Using the entries below, write out the line with "5. Bank 3 afterwards.", the line with "8. The other", and every line in between, exactly as each is written.

++++ Provided entries ++++

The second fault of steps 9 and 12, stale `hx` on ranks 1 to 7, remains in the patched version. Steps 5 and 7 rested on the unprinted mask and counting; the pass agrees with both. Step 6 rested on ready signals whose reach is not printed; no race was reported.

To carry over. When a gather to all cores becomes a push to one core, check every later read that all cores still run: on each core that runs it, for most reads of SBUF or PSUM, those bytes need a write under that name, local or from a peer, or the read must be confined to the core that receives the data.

++++
++++ Provided entries ++++

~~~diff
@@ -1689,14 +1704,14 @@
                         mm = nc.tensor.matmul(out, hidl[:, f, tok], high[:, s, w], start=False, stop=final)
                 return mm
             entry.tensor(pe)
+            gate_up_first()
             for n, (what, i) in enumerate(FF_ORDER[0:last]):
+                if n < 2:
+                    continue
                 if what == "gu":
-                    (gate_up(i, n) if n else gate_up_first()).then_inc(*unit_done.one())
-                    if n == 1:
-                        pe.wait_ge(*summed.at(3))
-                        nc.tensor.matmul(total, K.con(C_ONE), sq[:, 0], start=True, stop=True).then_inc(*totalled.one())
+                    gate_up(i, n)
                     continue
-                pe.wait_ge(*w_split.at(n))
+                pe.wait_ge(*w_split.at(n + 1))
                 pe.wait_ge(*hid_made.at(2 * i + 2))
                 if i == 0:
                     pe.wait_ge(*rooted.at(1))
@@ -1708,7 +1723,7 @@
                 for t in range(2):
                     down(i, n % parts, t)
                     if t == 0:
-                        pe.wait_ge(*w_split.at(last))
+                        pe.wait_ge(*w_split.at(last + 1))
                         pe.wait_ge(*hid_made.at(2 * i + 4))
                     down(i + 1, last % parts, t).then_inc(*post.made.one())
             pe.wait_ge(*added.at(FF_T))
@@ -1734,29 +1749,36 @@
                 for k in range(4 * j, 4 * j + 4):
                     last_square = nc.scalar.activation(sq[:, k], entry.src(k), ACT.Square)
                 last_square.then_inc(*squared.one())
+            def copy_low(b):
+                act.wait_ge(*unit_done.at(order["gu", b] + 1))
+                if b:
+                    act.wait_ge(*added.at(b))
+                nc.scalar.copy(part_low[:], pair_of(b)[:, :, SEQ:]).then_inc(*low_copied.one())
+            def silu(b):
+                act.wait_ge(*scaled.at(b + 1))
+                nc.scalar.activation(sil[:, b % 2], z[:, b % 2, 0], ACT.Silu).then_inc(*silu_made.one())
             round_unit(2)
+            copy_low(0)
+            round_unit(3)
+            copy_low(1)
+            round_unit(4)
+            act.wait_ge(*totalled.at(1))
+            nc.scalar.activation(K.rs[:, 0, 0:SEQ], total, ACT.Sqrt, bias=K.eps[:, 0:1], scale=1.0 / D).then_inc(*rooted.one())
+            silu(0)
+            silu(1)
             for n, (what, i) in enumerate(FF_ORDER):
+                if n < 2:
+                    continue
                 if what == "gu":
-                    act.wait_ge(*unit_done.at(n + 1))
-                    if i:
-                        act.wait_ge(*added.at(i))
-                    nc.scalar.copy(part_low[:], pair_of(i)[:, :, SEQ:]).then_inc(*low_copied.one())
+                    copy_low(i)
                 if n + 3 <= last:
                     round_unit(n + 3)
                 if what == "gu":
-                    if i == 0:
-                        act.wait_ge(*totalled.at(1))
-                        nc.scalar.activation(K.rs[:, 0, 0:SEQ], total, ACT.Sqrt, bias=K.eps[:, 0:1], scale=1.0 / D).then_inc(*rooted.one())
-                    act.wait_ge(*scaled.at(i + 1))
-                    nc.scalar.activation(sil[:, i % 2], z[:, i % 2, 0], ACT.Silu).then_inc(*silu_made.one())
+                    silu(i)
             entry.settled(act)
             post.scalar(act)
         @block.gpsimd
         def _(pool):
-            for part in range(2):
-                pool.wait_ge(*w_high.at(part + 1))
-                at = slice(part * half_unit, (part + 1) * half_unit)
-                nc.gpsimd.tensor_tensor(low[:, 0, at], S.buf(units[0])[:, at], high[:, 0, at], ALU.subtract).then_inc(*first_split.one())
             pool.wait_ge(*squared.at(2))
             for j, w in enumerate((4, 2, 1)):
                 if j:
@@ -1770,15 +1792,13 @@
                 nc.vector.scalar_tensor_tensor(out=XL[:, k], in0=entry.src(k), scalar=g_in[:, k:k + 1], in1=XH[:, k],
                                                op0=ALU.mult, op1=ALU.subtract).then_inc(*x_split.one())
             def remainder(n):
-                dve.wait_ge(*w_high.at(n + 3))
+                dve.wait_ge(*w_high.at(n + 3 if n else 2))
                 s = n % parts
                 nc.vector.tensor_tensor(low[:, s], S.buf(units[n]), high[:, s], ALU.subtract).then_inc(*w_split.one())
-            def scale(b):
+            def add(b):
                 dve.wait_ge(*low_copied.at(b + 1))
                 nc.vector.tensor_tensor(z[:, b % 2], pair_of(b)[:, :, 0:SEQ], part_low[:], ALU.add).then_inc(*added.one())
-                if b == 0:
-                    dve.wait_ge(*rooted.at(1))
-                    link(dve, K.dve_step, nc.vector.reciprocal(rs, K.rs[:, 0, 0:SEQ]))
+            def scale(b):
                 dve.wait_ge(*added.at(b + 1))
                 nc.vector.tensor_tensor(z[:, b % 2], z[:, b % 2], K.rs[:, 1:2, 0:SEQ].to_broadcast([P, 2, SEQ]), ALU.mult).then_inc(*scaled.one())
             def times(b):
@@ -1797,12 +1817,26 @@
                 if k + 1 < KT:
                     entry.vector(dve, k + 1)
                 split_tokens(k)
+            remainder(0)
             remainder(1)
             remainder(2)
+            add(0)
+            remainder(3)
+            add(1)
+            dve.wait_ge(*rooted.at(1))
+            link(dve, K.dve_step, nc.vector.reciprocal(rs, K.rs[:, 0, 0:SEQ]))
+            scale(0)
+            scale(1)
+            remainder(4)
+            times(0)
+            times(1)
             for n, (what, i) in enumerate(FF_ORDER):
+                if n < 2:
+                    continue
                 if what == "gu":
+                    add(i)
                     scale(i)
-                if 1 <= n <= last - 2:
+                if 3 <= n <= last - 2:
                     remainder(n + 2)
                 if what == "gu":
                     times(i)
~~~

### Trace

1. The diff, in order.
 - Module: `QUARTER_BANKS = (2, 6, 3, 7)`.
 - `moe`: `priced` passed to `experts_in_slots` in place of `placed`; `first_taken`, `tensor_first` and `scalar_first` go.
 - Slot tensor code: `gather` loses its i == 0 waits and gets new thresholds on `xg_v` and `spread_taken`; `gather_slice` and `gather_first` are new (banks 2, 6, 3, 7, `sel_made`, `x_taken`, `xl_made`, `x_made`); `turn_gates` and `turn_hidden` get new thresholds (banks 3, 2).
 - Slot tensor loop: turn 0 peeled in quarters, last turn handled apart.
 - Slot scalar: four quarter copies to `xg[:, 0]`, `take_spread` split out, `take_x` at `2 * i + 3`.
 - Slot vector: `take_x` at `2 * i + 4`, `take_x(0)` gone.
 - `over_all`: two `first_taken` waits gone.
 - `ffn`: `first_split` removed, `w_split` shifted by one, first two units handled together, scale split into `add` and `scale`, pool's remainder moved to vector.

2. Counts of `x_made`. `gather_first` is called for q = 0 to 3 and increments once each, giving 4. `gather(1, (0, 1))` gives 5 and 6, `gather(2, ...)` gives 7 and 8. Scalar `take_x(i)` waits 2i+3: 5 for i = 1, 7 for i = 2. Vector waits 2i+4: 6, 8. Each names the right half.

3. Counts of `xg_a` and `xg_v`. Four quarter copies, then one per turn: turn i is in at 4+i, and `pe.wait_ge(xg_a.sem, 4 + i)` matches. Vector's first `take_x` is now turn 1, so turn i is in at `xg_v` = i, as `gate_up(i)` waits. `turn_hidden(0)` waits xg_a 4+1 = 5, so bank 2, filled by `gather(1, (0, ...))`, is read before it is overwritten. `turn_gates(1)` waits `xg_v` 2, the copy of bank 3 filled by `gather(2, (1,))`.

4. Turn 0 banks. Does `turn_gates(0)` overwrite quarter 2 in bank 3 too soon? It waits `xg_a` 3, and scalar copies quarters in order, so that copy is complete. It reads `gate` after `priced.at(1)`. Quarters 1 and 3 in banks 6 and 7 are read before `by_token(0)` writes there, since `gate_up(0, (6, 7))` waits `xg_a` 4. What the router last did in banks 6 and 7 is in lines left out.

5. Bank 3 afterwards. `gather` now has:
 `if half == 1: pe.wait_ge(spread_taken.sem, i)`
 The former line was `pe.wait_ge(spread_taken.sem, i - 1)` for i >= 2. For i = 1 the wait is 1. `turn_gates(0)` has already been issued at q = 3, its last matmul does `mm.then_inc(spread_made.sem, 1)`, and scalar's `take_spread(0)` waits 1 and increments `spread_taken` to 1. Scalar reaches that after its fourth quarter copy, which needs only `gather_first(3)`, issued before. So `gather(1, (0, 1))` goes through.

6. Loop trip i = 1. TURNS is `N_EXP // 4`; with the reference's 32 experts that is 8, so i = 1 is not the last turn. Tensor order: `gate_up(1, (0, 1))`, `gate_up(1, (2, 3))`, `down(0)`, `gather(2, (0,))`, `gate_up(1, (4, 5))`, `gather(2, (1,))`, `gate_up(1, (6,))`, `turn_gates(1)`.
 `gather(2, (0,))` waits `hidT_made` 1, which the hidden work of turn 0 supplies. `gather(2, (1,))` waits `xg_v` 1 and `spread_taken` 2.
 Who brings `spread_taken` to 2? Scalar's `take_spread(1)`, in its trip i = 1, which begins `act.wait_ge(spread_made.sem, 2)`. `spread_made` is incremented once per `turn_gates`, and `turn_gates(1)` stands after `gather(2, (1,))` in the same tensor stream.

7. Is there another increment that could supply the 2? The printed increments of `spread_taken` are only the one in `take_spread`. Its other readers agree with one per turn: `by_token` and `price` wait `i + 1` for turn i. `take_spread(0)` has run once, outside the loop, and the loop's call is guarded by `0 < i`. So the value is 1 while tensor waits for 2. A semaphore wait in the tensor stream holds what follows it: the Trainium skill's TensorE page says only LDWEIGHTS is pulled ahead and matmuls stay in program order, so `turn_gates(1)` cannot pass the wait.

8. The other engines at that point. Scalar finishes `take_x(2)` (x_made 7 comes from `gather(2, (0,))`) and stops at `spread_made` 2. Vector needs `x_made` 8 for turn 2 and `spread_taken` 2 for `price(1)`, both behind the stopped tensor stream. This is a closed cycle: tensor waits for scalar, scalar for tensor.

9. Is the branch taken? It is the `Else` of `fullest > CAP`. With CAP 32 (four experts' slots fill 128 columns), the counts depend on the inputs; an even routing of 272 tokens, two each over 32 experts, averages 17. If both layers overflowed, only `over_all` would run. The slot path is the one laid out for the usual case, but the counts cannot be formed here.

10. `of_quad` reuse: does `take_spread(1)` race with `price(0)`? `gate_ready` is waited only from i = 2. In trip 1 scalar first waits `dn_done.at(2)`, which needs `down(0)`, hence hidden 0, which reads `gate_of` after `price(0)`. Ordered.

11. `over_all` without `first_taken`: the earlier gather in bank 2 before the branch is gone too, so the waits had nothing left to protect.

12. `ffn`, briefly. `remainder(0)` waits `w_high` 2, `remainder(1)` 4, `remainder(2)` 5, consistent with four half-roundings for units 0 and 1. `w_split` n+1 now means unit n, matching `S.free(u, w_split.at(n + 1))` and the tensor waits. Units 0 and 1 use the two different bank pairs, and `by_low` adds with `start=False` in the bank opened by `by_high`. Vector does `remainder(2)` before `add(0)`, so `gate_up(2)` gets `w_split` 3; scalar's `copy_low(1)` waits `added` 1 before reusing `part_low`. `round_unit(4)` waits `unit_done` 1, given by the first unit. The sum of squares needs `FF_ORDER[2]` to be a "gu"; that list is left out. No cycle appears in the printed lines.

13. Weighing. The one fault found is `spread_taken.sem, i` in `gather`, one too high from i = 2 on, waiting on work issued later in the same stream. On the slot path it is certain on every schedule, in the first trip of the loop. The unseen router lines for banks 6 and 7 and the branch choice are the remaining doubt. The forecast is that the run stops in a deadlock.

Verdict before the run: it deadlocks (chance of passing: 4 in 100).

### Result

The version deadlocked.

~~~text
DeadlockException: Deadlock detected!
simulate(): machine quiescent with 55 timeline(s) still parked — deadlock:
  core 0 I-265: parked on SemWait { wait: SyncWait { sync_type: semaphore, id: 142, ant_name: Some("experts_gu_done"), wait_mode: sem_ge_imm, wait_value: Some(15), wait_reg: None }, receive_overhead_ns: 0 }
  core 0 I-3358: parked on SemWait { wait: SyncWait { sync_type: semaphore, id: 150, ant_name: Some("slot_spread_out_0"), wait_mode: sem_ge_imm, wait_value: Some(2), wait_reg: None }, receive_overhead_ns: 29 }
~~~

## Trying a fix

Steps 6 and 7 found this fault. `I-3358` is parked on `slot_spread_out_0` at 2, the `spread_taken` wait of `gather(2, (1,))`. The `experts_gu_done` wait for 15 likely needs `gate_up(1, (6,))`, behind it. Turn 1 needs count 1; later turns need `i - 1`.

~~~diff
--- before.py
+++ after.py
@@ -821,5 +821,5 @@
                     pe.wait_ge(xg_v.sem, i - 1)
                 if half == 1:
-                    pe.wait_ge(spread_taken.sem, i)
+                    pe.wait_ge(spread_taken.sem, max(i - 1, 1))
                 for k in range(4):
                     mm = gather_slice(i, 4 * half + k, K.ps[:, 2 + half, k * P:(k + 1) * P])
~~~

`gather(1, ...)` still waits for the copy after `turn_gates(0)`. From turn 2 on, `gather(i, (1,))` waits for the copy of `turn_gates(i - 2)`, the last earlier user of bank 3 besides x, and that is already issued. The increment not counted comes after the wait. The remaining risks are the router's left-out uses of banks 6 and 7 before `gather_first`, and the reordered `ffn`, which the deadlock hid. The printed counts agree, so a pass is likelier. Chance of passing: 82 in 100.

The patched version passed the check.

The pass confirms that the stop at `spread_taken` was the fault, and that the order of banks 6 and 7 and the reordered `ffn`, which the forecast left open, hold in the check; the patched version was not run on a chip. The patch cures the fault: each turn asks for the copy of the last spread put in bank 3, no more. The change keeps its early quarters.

++++

Task response:
5. Bank 3 afterwards. `gather` now has:
 `if half == 1: pe.wait_ge(spread_taken.sem, i)`
 The former line was `pe.wait_ge(spread_taken.sem, i - 1)` for i >= 2. For i = 1 the wait is 1. `turn_gates(0)` has already been issued at q = 3, its last matmul does `mm.then_inc(spread_made.sem, 1)`, and scalar's `take_spread(0)` waits 1 and increments `spread_taken` to 1. Scalar reaches that after its fourth quarter copy, which needs only `gather_first(3)`, issued before. So `gather(1, (0, 1))` goes through.

6. Loop trip i = 1. TURNS is `N_EXP // 4`; with the reference's 32 experts that is 8, so i = 1 is not the last turn. Tensor order: `gate_up(1, (0, 1))`, `gate_up(1, (2, 3))`, `down(0)`, `gather(2, (0,))`, `gate_up(1, (4, 5))`, `gather(2, (1,))`, `gate_up(1, (6,))`, `turn_gates(1)`.
 `gather(2, (0,))` waits `hidT_made` 1, which the hidden work of turn 0 supplies. `gather(2, (1,))` waits `xg_v` 1 and `spread_taken` 2.
 Who brings `spread_taken` to 2? Scalar's `take_spread(1)`, in its trip i = 1, which begins `act.wait_ge(spread_made.sem, 2)`. `spread_made` is incremented once per `turn_gates`, and `turn_gates(1)` stands after `gather(2, (1,))` in the same tensor stream.

7. Is there another increment that could supply the 2? The printed increments of `spread_taken` are only the one in `take_spread`. Its other readers agree with one per turn: `by_token` and `price` wait `i + 1` for turn i. `take_spread(0)` has run once, outside the loop, and the loop's call is guarded by `0 < i`. So the value is 1 while tensor waits for 2. A semaphore wait in the tensor stream holds what follows it: the Trainium skill's TensorE page says only LDWEIGHTS is pulled ahead and matmuls stay in program order, so `turn_gates(1)` cannot pass the wait.

8. The other engines at that point. Scalar finishes `take_x(2)` (x_made 7 comes from `gather(2, (0,))`) and stops at `spread_made` 2. Vector needs `x_made` 8 for turn 2 and `spread_taken` 2 for `price(1)`, both behind the stopped tensor stream. This is a closed cycle: tensor waits for scalar, scalar for tensor.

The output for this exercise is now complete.